[Saved data entries]
::::

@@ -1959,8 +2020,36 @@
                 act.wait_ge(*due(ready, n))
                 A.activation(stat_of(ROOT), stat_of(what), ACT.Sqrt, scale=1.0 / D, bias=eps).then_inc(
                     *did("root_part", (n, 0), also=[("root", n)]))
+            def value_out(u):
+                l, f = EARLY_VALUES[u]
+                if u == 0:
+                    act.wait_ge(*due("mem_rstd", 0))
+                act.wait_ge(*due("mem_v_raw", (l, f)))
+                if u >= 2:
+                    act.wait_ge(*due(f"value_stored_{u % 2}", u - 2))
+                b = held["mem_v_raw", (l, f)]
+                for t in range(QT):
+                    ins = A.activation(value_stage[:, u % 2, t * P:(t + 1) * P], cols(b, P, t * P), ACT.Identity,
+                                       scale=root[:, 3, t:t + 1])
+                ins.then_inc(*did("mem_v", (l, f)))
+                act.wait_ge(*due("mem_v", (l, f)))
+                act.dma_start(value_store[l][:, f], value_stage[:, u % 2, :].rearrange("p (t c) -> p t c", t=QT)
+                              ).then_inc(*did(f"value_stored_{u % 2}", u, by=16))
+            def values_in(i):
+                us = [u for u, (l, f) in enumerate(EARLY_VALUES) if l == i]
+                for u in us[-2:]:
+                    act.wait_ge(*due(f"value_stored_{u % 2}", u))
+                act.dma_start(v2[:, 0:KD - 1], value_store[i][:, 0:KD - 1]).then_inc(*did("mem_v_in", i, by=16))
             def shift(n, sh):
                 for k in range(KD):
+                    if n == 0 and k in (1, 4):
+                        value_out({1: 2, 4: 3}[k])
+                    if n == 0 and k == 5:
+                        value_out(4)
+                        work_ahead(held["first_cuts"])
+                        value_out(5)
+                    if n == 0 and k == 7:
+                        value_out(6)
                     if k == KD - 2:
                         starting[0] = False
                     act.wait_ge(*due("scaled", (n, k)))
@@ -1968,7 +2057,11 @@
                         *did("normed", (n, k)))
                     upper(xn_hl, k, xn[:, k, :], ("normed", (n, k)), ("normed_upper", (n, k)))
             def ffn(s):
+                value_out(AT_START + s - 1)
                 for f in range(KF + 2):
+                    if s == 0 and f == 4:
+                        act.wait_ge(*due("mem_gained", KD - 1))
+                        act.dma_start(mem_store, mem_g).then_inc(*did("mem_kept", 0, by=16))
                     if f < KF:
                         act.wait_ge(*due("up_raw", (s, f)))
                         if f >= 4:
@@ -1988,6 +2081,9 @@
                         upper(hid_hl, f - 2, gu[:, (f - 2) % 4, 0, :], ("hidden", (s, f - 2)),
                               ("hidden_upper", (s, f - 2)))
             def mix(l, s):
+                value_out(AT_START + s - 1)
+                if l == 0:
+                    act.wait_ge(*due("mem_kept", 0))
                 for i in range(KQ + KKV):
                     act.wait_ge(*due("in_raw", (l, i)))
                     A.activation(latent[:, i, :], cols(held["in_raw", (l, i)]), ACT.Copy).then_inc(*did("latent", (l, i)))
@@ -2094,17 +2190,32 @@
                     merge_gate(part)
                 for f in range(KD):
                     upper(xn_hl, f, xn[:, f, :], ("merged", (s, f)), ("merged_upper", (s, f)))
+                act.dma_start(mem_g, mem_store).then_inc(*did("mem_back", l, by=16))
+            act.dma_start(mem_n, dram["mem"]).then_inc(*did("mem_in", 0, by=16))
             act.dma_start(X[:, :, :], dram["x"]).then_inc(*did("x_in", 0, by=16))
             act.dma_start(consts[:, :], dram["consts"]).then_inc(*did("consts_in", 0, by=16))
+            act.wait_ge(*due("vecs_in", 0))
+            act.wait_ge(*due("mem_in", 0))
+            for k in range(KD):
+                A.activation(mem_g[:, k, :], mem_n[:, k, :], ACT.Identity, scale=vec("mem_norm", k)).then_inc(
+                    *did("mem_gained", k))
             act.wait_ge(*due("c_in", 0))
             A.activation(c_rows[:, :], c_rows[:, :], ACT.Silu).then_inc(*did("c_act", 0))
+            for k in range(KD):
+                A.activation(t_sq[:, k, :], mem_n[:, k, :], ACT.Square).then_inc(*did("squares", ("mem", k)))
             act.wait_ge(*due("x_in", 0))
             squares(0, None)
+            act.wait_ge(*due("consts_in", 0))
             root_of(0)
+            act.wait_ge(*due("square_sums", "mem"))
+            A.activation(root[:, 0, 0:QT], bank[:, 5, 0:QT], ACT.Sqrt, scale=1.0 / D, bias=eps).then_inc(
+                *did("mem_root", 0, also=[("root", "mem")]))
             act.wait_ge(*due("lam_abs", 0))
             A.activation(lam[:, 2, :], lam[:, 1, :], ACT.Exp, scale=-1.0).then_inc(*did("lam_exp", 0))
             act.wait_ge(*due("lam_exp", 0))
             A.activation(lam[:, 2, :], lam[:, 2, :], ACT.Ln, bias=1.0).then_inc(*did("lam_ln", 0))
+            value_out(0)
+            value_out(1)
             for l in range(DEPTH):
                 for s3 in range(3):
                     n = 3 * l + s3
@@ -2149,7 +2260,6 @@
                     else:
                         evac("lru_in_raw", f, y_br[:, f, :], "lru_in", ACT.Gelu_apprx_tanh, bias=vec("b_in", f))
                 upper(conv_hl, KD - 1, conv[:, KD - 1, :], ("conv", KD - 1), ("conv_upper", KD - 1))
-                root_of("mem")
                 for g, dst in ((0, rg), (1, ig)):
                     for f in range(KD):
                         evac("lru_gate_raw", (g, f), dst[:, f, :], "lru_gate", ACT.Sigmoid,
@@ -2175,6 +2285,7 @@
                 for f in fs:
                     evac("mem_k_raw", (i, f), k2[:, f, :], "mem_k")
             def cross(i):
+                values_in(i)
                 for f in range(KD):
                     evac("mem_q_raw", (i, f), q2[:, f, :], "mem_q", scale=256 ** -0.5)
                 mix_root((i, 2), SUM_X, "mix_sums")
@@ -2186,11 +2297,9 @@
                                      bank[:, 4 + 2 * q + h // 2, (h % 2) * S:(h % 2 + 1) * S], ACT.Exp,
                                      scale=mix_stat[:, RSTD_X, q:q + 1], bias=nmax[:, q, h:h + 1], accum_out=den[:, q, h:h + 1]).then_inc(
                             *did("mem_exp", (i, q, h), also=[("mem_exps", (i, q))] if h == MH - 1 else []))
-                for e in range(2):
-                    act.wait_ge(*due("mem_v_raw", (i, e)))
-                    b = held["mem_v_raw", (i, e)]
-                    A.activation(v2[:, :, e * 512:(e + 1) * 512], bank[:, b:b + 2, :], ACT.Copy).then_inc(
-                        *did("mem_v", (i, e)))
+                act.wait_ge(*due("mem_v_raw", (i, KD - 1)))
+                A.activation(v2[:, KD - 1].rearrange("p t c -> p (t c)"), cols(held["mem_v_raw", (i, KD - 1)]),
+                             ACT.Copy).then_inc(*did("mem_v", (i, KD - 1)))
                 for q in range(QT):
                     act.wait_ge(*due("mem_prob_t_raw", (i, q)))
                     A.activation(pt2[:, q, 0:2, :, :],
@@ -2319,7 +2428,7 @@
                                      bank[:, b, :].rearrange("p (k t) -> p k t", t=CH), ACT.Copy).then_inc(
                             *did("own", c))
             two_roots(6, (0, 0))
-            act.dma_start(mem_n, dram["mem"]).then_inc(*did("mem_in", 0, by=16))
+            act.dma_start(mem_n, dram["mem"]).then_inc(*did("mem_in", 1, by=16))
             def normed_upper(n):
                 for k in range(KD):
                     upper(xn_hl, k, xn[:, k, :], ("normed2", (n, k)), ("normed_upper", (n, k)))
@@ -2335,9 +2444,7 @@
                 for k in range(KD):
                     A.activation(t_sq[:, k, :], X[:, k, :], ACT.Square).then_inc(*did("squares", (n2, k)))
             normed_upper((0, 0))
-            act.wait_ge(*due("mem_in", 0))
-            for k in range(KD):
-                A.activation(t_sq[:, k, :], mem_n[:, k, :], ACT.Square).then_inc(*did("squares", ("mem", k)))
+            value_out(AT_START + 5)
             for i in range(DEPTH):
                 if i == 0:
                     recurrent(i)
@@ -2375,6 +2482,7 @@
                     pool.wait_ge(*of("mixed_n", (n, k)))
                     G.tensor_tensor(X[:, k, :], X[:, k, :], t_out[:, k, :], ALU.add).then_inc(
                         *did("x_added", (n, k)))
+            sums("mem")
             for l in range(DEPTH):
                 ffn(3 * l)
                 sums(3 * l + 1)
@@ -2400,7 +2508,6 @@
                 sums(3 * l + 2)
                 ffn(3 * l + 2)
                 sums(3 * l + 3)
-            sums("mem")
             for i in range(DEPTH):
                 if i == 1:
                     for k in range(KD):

::::

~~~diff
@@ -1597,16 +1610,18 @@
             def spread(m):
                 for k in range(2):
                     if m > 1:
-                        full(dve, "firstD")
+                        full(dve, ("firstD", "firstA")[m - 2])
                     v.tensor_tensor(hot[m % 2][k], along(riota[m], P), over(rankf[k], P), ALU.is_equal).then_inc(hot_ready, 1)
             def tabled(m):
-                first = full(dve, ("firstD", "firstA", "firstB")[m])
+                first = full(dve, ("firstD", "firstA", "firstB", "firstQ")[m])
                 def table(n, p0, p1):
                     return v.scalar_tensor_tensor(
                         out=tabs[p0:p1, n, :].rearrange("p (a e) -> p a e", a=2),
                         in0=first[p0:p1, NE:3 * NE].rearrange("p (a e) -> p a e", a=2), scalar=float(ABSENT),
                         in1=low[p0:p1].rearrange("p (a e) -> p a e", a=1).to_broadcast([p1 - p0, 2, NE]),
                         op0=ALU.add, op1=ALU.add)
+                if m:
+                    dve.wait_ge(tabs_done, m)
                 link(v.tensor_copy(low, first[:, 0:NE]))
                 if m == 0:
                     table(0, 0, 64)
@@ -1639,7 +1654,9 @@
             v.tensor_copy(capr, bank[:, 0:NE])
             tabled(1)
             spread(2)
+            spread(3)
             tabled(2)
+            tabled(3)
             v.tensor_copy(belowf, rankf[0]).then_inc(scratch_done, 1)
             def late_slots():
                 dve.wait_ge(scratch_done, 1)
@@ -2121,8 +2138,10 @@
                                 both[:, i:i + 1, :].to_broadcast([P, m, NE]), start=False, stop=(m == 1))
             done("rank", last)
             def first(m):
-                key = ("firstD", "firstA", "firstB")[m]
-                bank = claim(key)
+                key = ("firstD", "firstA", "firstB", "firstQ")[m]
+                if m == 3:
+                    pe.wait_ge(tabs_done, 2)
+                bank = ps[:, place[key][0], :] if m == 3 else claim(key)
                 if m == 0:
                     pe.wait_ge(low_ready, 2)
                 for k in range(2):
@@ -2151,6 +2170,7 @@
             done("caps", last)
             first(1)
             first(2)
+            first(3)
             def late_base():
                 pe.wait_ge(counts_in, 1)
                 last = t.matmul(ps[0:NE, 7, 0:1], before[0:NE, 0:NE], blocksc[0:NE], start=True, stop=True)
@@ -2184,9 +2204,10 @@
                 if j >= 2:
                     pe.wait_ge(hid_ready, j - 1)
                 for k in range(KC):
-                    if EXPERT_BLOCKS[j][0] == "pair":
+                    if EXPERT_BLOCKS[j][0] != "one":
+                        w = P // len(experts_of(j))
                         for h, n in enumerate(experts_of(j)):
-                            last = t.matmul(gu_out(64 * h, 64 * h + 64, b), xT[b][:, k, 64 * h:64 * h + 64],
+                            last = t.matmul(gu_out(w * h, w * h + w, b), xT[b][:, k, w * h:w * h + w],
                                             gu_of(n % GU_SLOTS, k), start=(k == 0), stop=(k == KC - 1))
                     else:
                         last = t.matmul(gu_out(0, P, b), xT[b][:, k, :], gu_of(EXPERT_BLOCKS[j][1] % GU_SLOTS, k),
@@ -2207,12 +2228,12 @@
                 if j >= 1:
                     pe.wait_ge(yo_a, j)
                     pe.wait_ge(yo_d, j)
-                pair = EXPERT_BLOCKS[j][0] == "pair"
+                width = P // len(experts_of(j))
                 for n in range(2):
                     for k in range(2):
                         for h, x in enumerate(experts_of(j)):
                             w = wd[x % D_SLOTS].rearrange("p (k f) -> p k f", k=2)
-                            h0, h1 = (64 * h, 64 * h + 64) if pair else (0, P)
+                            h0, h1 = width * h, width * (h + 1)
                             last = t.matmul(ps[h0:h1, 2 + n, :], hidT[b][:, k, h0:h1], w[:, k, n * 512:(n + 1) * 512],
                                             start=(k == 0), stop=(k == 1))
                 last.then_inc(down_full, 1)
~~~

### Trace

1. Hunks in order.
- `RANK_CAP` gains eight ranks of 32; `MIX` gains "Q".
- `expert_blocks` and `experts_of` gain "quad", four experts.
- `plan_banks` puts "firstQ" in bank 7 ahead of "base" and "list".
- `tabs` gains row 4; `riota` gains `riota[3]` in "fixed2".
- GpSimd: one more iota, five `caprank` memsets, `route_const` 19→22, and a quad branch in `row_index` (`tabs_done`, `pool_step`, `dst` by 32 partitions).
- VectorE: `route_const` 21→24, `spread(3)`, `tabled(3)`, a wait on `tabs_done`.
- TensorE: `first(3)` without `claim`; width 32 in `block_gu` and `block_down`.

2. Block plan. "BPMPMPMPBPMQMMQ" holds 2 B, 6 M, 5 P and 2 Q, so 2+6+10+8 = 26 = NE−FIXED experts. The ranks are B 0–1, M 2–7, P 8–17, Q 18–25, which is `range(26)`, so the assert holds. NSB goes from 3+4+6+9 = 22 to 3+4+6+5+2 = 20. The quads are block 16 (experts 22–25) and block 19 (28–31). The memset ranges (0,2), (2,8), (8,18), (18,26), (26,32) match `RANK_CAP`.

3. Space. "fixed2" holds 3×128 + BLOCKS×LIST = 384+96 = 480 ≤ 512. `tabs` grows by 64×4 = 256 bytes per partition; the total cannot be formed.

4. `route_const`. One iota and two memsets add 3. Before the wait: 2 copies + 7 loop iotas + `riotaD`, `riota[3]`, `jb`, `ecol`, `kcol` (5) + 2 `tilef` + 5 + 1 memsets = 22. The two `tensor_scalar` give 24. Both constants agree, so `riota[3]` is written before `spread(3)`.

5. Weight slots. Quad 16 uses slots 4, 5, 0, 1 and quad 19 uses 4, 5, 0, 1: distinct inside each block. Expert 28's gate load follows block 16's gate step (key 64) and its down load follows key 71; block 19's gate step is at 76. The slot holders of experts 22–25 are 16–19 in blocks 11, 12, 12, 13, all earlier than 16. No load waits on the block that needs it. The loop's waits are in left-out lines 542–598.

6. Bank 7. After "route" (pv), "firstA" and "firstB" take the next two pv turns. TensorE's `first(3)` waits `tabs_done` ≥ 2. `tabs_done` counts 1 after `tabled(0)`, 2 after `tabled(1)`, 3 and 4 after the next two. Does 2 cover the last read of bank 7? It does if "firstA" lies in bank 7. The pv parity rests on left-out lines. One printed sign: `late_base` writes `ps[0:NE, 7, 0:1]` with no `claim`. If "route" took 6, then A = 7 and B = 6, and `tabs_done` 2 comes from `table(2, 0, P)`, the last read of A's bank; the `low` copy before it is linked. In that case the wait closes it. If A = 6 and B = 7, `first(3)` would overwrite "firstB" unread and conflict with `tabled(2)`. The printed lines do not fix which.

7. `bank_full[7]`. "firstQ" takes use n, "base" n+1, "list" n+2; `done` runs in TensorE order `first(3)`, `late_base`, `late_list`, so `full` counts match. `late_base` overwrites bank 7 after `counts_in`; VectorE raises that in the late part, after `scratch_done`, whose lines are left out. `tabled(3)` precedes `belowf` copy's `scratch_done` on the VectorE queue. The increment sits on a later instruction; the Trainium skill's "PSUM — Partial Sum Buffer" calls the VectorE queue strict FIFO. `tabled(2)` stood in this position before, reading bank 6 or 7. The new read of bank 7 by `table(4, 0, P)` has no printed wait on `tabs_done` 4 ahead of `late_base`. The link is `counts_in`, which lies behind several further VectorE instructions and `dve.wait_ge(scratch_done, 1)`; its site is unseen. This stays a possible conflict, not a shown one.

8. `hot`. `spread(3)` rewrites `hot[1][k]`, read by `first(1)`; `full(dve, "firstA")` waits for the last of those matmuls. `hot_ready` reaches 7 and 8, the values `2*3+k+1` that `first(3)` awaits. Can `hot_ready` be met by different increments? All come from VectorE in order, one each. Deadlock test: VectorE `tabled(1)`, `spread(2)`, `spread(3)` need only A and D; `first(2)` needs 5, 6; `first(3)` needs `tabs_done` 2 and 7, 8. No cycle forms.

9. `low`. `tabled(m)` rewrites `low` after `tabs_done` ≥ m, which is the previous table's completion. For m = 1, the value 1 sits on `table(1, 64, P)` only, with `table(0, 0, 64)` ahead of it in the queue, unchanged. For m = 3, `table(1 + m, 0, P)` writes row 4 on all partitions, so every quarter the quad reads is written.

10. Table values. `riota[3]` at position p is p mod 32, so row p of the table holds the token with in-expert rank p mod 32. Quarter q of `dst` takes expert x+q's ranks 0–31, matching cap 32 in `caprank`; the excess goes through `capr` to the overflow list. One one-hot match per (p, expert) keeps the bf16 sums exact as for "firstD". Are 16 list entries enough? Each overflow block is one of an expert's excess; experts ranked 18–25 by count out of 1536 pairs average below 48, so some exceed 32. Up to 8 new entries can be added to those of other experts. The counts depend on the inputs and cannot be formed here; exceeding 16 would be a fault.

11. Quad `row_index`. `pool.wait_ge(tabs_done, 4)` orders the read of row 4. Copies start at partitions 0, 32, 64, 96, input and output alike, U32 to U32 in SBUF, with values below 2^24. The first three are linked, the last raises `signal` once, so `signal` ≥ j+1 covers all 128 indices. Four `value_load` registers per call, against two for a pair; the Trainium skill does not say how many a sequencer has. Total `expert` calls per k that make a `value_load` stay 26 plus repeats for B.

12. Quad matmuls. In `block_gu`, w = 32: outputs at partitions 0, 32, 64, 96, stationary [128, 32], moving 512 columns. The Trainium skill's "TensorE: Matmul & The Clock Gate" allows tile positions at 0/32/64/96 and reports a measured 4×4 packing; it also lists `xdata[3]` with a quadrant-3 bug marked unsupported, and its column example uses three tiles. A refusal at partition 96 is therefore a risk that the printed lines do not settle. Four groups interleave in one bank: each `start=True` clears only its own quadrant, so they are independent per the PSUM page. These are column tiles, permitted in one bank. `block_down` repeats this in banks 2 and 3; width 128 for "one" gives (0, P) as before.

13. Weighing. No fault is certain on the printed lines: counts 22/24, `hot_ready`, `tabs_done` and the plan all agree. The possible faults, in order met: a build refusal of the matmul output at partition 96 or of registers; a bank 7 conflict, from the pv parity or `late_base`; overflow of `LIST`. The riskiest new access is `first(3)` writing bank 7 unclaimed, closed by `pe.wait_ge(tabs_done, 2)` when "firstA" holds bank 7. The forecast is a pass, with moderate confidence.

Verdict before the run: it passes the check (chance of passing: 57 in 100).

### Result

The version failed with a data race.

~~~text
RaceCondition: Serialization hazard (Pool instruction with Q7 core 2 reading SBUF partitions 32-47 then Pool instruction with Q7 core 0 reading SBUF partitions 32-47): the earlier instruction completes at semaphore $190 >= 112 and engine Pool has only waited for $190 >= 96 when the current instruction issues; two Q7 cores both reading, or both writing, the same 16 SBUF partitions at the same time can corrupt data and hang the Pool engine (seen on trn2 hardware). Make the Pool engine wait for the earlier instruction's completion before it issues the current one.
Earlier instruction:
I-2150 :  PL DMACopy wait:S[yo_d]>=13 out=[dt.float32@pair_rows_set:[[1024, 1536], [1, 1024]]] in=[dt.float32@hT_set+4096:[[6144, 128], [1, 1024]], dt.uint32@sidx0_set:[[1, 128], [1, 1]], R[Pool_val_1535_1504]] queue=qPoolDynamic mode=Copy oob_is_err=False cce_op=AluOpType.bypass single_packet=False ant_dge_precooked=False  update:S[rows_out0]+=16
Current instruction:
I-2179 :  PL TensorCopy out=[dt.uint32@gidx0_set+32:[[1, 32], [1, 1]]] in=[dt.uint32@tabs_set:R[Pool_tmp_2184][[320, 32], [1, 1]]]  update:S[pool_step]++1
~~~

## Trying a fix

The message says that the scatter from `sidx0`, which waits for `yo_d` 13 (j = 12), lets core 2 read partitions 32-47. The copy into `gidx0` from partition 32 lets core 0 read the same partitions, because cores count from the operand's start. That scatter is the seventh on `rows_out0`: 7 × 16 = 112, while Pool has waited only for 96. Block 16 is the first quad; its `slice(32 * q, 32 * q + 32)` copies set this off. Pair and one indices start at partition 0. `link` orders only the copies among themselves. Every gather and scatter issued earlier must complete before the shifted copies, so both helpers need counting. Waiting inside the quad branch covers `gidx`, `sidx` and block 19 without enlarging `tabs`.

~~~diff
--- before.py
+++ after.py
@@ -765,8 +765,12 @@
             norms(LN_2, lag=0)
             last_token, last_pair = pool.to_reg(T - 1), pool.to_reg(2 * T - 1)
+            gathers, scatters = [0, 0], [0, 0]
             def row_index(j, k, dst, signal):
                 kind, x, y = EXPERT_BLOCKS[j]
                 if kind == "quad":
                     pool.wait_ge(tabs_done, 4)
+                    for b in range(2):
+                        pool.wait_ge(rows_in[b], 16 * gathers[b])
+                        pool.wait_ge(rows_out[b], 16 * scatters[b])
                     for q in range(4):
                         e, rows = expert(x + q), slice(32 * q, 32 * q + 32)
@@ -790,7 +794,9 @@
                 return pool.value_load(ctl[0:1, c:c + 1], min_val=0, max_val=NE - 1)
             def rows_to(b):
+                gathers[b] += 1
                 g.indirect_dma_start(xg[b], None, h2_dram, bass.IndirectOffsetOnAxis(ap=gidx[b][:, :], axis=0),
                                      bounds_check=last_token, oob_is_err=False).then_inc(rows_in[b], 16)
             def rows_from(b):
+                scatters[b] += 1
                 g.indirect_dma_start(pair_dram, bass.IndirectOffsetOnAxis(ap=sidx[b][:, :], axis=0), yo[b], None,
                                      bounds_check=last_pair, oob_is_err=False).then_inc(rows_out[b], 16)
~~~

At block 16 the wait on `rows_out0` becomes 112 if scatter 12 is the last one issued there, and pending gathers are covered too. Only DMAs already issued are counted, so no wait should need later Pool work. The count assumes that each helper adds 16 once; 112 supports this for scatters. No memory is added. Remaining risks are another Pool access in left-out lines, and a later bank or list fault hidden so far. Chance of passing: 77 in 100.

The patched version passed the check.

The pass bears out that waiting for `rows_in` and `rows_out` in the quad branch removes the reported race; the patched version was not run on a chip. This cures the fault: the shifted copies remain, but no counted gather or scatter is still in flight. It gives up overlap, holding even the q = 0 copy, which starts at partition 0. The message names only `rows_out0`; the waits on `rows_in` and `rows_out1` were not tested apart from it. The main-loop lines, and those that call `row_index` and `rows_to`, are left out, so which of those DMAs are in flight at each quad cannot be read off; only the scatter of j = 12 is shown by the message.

::::

THE TASK: Only one stretch of the data above is needed. Restate it word for word, from the line containing "No cycle forms." through the line containing "reads is written.", both ends included.

EXERCISE SOLUTION:
8. `hot`. `spread(3)` rewrites `hot[1][k]`, read by `first(1)`; `full(dve, "firstA")` waits for the last of those matmuls. `hot_ready` reaches 7 and 8, the values `2*3+k+1` that `first(3)` awaits. Can `hot_ready` be met by different increments? All come from VectorE in order, one each. Deadlock test: VectorE `tabled(1)`, `spread(2)`, `spread(3)` need only A and D; `first(2)` needs 5, 6; `first(3)` needs `tabs_done` 2 and 7, 8. No cycle forms.

9. `low`. `tabled(m)` rewrites `low` after `tabs_done` ≥ m, which is the previous table's completion. For m = 1, the value 1 sits on `table(1, 64, P)` only, with `table(0, 0, 64)` ahead of it in the queue, unchanged. For m = 3, `table(1 + m, 0, P)` writes row 4 on all partitions, so every quarter the quad reads is written.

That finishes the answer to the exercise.